→ ASSIGNED TASK: Your task is to copy the lines of the data below from the line holding "X.bank_free(b)" through the line holding "scaled, 0, range(4))", inclusive, exactly and with nothing added.
——————
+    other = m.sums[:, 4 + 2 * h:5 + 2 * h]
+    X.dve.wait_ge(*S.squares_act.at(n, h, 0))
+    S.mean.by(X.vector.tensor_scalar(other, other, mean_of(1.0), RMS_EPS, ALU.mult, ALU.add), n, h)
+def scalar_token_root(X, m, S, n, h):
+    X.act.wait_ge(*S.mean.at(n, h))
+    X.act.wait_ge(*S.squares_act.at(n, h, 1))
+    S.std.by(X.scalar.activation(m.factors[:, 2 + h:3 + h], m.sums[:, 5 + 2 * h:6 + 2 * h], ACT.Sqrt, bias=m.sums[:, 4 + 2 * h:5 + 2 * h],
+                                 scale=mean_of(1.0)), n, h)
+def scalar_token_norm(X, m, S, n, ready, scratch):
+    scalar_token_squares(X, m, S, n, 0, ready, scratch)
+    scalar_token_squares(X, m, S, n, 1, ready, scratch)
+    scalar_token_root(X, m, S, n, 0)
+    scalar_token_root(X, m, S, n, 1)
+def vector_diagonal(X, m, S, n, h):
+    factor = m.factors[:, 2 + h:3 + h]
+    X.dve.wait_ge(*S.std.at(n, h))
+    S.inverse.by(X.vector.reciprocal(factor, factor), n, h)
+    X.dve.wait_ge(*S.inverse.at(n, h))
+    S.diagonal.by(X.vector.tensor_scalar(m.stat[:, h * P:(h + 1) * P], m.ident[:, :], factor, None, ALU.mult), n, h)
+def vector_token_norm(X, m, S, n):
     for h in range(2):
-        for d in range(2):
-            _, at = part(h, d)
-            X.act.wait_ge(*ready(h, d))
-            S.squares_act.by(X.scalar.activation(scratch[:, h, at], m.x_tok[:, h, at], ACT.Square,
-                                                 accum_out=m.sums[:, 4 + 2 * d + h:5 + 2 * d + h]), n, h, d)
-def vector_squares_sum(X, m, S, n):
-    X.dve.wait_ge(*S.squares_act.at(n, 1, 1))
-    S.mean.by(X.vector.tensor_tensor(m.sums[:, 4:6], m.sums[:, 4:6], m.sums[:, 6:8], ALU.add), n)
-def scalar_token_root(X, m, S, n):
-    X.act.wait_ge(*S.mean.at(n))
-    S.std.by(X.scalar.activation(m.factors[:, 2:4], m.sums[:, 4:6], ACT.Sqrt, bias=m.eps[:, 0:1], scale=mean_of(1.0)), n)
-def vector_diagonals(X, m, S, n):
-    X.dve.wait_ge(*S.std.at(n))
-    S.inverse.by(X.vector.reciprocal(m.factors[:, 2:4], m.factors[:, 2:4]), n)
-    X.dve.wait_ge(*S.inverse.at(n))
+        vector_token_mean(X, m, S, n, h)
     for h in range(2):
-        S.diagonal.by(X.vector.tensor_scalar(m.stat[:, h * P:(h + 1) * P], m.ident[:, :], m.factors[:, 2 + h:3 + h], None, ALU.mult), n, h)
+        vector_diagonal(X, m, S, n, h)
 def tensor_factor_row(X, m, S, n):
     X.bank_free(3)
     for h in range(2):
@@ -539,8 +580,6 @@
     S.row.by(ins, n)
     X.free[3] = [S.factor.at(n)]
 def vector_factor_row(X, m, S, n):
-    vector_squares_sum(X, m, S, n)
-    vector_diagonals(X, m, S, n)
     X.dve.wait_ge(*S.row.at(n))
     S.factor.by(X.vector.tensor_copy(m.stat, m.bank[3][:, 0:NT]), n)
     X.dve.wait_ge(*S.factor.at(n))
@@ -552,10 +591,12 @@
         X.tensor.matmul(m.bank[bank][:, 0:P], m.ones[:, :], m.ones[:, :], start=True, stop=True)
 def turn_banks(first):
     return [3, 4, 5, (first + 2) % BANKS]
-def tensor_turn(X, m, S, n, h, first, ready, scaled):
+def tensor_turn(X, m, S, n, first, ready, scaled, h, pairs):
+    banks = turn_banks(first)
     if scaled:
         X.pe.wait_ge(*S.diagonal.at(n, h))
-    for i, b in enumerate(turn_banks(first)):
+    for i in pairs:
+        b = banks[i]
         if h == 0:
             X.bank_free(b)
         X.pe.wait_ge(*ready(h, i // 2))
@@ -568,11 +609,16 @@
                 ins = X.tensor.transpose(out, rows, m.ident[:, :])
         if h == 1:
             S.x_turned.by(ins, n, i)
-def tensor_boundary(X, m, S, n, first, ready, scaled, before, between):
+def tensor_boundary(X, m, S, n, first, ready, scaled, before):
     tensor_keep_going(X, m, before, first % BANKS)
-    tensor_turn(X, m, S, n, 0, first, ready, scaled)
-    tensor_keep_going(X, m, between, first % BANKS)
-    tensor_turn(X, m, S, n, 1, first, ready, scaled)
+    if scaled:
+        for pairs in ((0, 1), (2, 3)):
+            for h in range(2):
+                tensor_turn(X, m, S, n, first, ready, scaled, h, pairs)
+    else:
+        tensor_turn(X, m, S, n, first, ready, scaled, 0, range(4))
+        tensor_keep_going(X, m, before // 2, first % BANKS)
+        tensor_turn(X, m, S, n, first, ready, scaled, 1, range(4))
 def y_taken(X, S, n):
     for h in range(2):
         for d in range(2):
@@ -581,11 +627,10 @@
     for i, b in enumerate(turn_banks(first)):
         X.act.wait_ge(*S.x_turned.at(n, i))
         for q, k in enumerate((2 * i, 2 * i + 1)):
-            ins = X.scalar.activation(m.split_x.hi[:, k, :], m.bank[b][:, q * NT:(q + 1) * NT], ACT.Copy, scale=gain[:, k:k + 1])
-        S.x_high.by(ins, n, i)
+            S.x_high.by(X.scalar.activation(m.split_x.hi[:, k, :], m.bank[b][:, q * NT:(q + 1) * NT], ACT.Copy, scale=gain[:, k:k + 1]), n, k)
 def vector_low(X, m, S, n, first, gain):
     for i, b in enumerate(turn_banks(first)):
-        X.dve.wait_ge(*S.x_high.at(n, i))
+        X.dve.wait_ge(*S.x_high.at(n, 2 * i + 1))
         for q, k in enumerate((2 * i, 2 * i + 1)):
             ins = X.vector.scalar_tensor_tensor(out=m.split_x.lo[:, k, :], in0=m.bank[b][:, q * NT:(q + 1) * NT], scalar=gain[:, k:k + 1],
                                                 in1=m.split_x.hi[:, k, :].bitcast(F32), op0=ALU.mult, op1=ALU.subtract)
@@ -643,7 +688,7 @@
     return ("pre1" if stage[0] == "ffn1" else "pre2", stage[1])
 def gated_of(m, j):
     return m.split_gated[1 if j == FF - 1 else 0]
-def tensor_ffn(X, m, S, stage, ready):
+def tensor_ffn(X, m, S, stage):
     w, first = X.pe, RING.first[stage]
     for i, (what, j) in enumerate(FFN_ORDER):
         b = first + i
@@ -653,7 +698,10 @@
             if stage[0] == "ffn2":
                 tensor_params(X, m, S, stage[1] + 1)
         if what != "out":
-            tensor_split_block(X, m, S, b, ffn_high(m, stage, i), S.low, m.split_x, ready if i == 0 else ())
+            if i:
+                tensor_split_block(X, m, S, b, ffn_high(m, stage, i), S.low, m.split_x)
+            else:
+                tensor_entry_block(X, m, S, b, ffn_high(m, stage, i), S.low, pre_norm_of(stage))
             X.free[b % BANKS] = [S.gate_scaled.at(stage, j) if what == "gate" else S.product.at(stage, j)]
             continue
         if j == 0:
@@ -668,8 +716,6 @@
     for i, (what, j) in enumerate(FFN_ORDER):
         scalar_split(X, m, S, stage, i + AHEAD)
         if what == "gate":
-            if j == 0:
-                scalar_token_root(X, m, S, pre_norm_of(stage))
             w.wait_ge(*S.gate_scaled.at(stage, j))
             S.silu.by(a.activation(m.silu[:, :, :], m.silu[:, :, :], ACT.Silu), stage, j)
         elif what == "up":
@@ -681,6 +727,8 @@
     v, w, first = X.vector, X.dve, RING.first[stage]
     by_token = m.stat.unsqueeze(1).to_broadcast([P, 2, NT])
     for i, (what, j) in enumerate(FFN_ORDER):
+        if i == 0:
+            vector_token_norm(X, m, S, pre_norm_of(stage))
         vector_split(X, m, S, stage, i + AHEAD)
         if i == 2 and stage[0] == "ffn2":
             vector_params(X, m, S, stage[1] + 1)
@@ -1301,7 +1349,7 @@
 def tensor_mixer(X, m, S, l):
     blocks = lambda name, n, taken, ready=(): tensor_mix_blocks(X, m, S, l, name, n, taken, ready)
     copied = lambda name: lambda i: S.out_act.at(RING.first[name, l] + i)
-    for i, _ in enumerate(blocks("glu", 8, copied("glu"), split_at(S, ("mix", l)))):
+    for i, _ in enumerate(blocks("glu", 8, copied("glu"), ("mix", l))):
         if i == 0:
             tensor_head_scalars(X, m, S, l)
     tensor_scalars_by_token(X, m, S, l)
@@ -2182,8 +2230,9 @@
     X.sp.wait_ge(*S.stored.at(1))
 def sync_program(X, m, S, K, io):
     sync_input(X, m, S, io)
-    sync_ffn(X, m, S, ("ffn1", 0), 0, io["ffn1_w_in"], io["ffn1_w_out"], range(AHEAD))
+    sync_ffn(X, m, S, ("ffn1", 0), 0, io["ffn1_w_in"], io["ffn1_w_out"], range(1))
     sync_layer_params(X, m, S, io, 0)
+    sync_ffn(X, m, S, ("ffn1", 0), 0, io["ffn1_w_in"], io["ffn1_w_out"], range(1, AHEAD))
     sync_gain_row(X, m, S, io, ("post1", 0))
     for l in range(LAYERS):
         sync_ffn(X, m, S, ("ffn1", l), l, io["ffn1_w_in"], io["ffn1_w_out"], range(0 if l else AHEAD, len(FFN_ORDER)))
——————
→ RESULT:
             X.bank_free(b)
         X.pe.wait_ge(*ready(h, i // 2))
@@ -568,11 +609,16 @@
                 ins = X.tensor.transpose(out, rows, m.ident[:, :])
         if h == 1:
             S.x_turned.by(ins, n, i)
-def tensor_boundary(X, m, S, n, first, ready, scaled, before, between):
+def tensor_boundary(X, m, S, n, first, ready, scaled, before):
     tensor_keep_going(X, m, before, first % BANKS)
-    tensor_turn(X, m, S, n, 0, first, ready, scaled)
-    tensor_keep_going(X, m, between, first % BANKS)
-    tensor_turn(X, m, S, n, 1, first, ready, scaled)
+    if scaled:
+        for pairs in ((0, 1), (2, 3)):
+            for h in range(2):
+                tensor_turn(X, m, S, n, first, ready, scaled, h, pairs)
+    else:
+        tensor_turn(X, m, S, n, first, ready, scaled, 0, range(4))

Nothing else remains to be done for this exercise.